Source data:
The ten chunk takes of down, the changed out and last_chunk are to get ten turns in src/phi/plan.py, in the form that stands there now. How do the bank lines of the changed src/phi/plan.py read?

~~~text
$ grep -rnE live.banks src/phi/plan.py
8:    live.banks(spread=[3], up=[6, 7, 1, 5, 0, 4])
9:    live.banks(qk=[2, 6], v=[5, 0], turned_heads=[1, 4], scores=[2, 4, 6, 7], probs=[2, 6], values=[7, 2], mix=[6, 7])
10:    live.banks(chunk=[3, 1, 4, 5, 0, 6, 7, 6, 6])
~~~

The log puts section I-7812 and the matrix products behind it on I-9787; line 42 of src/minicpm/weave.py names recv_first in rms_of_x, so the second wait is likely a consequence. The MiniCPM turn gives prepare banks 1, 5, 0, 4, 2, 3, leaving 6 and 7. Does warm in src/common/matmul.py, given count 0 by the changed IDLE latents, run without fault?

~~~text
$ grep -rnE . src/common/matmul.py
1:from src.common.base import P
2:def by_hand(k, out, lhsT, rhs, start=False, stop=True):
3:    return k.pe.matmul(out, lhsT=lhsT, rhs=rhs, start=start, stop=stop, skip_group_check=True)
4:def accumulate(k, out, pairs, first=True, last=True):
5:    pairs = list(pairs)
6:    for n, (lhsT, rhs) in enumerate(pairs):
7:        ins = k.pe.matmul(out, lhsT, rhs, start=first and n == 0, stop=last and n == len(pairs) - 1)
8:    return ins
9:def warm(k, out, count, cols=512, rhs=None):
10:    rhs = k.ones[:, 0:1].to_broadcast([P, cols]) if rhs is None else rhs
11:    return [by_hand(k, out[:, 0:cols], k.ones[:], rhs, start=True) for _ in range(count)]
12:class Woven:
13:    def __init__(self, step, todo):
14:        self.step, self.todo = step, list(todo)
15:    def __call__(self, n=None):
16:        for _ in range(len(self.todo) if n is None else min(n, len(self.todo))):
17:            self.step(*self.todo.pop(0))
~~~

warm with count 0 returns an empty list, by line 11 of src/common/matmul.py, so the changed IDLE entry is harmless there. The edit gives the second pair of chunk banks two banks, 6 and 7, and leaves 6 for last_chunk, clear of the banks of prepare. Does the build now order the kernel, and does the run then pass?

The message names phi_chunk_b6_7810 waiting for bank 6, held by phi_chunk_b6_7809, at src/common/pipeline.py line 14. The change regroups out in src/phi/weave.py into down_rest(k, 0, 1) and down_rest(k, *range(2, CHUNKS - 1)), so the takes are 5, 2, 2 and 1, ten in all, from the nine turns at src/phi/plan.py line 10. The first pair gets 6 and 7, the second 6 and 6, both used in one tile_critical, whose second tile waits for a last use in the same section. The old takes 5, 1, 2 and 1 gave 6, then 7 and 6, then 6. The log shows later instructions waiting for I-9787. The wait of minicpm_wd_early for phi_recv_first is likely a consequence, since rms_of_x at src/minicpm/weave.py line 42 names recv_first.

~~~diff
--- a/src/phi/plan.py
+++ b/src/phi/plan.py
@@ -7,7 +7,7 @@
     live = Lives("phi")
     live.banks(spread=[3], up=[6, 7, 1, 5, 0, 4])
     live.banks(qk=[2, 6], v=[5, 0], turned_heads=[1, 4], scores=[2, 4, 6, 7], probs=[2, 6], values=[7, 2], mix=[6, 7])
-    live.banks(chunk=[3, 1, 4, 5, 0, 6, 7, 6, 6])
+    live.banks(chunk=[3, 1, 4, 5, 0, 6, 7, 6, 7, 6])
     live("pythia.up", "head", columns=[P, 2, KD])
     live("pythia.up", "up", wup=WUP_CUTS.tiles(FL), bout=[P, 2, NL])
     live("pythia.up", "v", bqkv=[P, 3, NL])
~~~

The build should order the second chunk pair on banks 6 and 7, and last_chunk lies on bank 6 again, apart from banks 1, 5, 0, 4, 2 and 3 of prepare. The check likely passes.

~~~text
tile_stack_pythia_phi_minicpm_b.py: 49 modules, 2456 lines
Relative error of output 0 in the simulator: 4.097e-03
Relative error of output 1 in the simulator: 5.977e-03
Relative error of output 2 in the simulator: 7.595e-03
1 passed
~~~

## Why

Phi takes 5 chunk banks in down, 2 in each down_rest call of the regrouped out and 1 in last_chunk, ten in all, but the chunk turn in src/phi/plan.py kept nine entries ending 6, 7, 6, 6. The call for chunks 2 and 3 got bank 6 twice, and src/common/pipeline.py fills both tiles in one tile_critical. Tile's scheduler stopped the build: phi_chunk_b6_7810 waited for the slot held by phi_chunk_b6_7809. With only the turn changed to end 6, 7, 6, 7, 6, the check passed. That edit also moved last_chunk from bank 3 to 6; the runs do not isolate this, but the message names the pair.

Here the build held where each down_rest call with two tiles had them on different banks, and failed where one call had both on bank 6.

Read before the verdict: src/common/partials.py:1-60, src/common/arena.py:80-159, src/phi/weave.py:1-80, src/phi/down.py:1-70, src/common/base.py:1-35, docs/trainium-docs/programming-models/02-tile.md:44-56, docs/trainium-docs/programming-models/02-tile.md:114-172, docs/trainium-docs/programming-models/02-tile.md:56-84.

Task brief: Write out every line of the data exactly, leaving nothing out.

Exercise solution:
The ten chunk takes of down, the changed out and last_chunk are to get ten turns in src/phi/plan.py, in the form that stands there now. How do the bank lines of the changed src/phi/plan.py read?

~~~text
$ grep -rnE live.banks src/phi/plan.py
8:    live.banks(spread=[3], up=[6, 7, 1, 5, 0, 4])
9:    live.banks(qk=[2, 6], v=[5, 0], turned_heads=[1, 4], scores=[2, 4, 6, 7], probs=[2, 6], values=[7, 2], mix=[6, 7])
10:    live.banks(chunk=[3, 1, 4, 5, 0, 6, 7, 6, 6])
~~~

The log puts section I-7812 and the matrix products behind it on I-9787; line 42 of src/minicpm/weave.py names recv_first in rms_of_x, so the second wait is likely a consequence. The MiniCPM turn gives prepare banks 1, 5, 0, 4, 2, 3, leaving 6 and 7. Does warm in src/common/matmul.py, given count 0 by the changed IDLE latents, run without fault?

~~~text
$ grep -rnE . src/common/matmul.py
1:from src.common.base import P
2:def by_hand(k, out, lhsT, rhs, start=False, stop=True):
3:    return k.pe.matmul(out, lhsT=lhsT, rhs=rhs, start=start, stop=stop, skip_group_check=True)
4:def accumulate(k, out, pairs, first=True, last=True):
5:    pairs = list(pairs)
6:    for n, (lhsT, rhs) in enumerate(pairs):
7:        ins = k.pe.matmul(out, lhsT, rhs, start=first and n == 0, stop=last and n == len(pairs) - 1)
8:    return ins
9:def warm(k, out, count, cols=512, rhs=None):
10:    rhs = k.ones[:, 0:1].to_broadcast([P, cols]) if rhs is None else rhs
11:    return [by_hand(k, out[:, 0:cols], k.ones[:], rhs, start=True) for _ in range(count)]
12:class Woven:
13:    def __init__(self, step, todo):
14:        self.step, self.todo = step, list(todo)
15:    def __call__(self, n=None):
16:        for _ in range(len(self.todo) if n is None else min(n, len(self.todo))):
17:            self.step(*self.todo.pop(0))
~~~

warm with count 0 returns an empty list, by line 11 of src/common/matmul.py, so the changed IDLE entry is harmless there. The edit gives the second pair of chunk banks two banks, 6 and 7, and leaves 6 for last_chunk, clear of the banks of prepare. Does the build now order the kernel, and does the run then pass?

The message names phi_chunk_b6_7810 waiting for bank 6, held by phi_chunk_b6_7809, at src/common/pipeline.py line 14. The change regroups out in src/phi/weave.py into down_rest(k, 0, 1) and down_rest(k, *range(2, CHUNKS - 1)), so the takes are 5, 2, 2 and 1, ten in all, from the nine turns at src/phi/plan.py line 10. The first pair gets 6 and 7, the second 6 and 6, both used in one tile_critical, whose second tile waits for a last use in the same section. The old takes 5, 1, 2 and 1 gave 6, then 7 and 6, then 6. The log shows later instructions waiting for I-9787. The wait of minicpm_wd_early for phi_recv_first is likely a consequence, since rms_of_x at src/minicpm/weave.py line 42 names recv_first.

~~~diff
--- a/src/phi/plan.py
+++ b/src/phi/plan.py
@@ -7,7 +7,7 @@
     live = Lives("phi")
     live.banks(spread=[3], up=[6, 7, 1, 5, 0, 4])
     live.banks(qk=[2, 6], v=[5, 0], turned_heads=[1, 4], scores=[2, 4, 6, 7], probs=[2, 6], values=[7, 2], mix=[6, 7])
-    live.banks(chunk=[3, 1, 4, 5, 0, 6, 7, 6, 6])
+    live.banks(chunk=[3, 1, 4, 5, 0, 6, 7, 6, 7, 6])
     live("pythia.up", "head", columns=[P, 2, KD])
     live("pythia.up", "up", wup=WUP_CUTS.tiles(FL), bout=[P, 2, NL])
     live("pythia.up", "v", bqkv=[P, 3, NL])
~~~

The build should order the second chunk pair on banks 6 and 7, and last_chunk lies on bank 6 again, apart from banks 1, 5, 0, 4, 2 and 3 of prepare. The check likely passes.

~~~text
tile_stack_pythia_phi_minicpm_b.py: 49 modules, 2456 lines
Relative error of output 0 in the simulator: 4.097e-03
Relative error of output 1 in the simulator: 5.977e-03
Relative error of output 2 in the simulator: 7.595e-03
1 passed
~~~

## Why

Phi takes 5 chunk banks in down, 2 in each down_rest call of the regrouped out and 1 in last_chunk, ten in all, but the chunk turn in src/phi/plan.py kept nine entries ending 6, 7, 6, 6. The call for chunks 2 and 3 got bank 6 twice, and src/common/pipeline.py fills both tiles in one tile_critical. Tile's scheduler stopped the build: phi_chunk_b6_7810 waited for the slot held by phi_chunk_b6_7809. With only the turn changed to end 6, 7, 6, 7, 6, the check passed. That edit also moved last_chunk from bank 3 to 6; the runs do not isolate this, but the message names the pair.

Here the build held where each down_rest call with two tiles had them on different banks, and failed where one call had both on bank 6.

Read before the verdict: src/common/partials.py:1-60, src/common/arena.py:80-159, src/phi/weave.py:1-80, src/phi/down.py:1-70, src/common/base.py:1-35, docs/trainium-docs/programming-models/02-tile.md:44-56, docs/trainium-docs/programming-models/02-tile.md:114-172, docs/trainium-docs/programming-models/02-tile.md:56-84.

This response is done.